Problem description: Would you please output, word for word, the span of the listing below that opens on the line containing "- Trip 7: TQ5" and closes on the line containing "- Trip 8: TQ6"? Include both ends and nothing more.

Material shown:
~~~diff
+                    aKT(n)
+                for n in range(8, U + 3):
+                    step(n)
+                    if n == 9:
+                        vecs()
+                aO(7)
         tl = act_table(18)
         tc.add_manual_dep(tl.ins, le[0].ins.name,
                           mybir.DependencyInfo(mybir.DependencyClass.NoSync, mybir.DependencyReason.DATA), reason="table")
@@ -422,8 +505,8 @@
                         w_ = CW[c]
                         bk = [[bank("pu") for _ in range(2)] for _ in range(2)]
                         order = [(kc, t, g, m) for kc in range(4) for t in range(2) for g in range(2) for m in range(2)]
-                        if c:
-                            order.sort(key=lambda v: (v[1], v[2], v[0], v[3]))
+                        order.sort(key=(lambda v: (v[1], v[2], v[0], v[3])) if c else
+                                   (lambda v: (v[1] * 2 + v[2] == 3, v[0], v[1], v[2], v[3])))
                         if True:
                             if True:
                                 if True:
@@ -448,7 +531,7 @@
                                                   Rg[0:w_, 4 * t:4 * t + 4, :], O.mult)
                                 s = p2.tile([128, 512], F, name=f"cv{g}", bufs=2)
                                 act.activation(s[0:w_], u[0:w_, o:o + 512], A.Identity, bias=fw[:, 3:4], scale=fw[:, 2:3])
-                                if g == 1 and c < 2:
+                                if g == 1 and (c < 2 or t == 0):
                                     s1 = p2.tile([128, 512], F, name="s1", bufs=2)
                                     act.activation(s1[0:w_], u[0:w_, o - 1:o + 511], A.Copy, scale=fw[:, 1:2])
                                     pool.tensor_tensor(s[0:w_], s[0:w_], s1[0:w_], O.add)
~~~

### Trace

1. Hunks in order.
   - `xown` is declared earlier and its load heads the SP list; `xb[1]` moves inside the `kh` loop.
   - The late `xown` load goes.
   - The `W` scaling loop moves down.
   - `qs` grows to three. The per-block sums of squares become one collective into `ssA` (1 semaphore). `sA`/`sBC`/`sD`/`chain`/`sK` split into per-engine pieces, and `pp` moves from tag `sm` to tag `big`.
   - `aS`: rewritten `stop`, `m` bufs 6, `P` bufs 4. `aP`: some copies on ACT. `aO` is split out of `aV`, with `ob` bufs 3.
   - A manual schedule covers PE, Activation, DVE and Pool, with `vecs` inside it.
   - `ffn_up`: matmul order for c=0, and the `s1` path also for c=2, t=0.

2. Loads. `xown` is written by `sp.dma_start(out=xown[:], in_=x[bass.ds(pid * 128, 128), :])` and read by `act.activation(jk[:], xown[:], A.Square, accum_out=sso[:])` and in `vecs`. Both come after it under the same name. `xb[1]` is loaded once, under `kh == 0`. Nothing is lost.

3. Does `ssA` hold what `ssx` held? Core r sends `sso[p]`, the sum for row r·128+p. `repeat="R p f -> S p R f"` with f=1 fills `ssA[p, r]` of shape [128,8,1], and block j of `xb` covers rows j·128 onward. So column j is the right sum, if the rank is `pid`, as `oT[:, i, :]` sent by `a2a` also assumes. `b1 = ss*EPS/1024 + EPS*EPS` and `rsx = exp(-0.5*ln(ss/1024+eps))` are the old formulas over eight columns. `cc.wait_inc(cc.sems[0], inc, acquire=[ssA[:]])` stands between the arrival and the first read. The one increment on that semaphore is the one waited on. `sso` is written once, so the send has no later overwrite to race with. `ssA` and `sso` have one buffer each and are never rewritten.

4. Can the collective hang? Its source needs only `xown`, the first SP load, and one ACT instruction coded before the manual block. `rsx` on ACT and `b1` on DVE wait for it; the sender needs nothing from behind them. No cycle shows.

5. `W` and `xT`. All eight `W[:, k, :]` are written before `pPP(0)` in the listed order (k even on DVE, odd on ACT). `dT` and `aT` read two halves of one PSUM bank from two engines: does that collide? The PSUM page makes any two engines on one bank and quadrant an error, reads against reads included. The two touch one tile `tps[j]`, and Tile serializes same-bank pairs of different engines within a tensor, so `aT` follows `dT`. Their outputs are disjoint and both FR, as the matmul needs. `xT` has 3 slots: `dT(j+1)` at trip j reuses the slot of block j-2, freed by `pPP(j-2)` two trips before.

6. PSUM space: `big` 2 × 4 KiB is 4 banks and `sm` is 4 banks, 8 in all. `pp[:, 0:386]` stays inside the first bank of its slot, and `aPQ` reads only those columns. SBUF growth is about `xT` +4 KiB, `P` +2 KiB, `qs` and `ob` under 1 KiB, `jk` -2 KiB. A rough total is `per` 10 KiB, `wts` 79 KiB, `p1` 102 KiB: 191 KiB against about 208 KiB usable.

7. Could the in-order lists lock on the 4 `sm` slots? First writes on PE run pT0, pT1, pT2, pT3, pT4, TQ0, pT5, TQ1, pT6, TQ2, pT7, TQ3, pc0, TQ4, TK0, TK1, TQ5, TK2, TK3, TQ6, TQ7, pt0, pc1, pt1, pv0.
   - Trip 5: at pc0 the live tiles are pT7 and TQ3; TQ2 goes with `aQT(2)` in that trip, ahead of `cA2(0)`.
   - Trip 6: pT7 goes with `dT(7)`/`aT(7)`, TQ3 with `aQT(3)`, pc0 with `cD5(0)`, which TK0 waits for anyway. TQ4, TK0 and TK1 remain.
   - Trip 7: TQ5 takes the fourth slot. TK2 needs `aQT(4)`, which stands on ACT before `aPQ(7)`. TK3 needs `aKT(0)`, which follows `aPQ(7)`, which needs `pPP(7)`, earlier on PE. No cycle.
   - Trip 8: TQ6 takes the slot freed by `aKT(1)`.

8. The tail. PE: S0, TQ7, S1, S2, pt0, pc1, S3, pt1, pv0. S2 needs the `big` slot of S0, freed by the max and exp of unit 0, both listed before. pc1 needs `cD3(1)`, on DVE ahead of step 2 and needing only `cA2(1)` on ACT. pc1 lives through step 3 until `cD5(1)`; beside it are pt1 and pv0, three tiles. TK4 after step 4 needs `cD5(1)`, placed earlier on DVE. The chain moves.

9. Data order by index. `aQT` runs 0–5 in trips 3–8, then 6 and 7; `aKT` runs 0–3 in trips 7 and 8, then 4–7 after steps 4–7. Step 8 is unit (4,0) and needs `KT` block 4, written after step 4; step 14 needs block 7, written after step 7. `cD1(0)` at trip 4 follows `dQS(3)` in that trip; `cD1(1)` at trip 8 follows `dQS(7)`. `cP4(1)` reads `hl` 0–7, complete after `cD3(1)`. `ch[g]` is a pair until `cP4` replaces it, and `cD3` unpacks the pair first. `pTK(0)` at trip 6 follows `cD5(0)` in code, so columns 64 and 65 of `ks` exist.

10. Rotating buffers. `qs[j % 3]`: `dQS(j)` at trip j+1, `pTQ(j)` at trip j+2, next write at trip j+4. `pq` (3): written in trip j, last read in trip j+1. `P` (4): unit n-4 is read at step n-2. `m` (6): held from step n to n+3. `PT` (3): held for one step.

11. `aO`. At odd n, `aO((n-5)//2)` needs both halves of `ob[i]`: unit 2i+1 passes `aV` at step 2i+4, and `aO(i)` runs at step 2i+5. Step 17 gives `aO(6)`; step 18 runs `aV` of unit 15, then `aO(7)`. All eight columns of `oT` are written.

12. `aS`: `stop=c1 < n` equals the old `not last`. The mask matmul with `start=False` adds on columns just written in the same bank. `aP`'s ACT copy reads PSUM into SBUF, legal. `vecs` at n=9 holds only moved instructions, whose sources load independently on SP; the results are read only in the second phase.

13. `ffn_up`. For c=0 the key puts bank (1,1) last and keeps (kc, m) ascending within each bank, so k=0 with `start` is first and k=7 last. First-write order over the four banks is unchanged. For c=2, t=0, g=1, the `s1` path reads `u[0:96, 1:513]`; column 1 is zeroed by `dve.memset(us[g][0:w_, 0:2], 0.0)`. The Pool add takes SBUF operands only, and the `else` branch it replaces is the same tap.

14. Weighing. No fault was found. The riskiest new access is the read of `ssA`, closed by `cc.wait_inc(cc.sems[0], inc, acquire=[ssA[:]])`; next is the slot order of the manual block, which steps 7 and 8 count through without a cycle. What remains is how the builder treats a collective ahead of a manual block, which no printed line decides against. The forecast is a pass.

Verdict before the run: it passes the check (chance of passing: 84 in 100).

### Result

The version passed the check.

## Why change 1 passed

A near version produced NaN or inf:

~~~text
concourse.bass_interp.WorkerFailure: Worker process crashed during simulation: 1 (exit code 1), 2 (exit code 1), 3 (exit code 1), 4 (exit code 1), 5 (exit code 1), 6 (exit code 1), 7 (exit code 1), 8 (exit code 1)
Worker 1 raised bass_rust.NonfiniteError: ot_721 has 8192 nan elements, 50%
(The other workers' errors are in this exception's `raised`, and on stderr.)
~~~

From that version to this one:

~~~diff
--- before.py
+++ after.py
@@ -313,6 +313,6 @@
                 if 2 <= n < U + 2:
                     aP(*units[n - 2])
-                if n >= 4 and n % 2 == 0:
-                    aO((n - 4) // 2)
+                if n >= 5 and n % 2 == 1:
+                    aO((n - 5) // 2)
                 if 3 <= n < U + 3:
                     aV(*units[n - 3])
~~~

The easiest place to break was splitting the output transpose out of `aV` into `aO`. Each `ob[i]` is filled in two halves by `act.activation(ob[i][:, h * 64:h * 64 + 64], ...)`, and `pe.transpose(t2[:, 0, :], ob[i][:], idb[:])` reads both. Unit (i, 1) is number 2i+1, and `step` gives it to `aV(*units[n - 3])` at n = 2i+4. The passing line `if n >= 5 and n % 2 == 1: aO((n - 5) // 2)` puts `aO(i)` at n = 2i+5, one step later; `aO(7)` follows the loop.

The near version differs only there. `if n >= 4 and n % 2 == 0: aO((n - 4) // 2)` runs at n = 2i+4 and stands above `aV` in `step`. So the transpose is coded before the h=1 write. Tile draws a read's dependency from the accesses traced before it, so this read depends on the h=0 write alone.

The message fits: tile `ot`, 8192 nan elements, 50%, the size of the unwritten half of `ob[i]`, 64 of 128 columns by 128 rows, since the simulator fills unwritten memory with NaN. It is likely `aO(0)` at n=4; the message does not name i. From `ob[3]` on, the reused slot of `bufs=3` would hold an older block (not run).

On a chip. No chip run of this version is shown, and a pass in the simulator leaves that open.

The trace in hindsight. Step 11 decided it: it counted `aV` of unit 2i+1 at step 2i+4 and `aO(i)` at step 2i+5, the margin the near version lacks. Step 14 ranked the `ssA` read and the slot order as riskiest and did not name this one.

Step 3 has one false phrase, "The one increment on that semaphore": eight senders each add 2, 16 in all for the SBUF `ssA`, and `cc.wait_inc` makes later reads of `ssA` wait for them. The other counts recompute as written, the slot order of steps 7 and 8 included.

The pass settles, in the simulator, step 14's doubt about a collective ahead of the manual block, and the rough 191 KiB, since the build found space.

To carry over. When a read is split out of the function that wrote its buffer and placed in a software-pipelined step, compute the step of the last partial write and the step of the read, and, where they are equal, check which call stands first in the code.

Answer to this problem:
   - Trip 7: TQ5 takes the fourth slot. TK2 needs `aQT(4)`, which stands on ACT before `aPQ(7)`. TK3 needs `aKT(0)`, which follows `aPQ(7)`, which needs `pPP(7)`, earlier on PE. No cycle.
   - Trip 8: TQ6 takes the slot freed by `aKT(1)`.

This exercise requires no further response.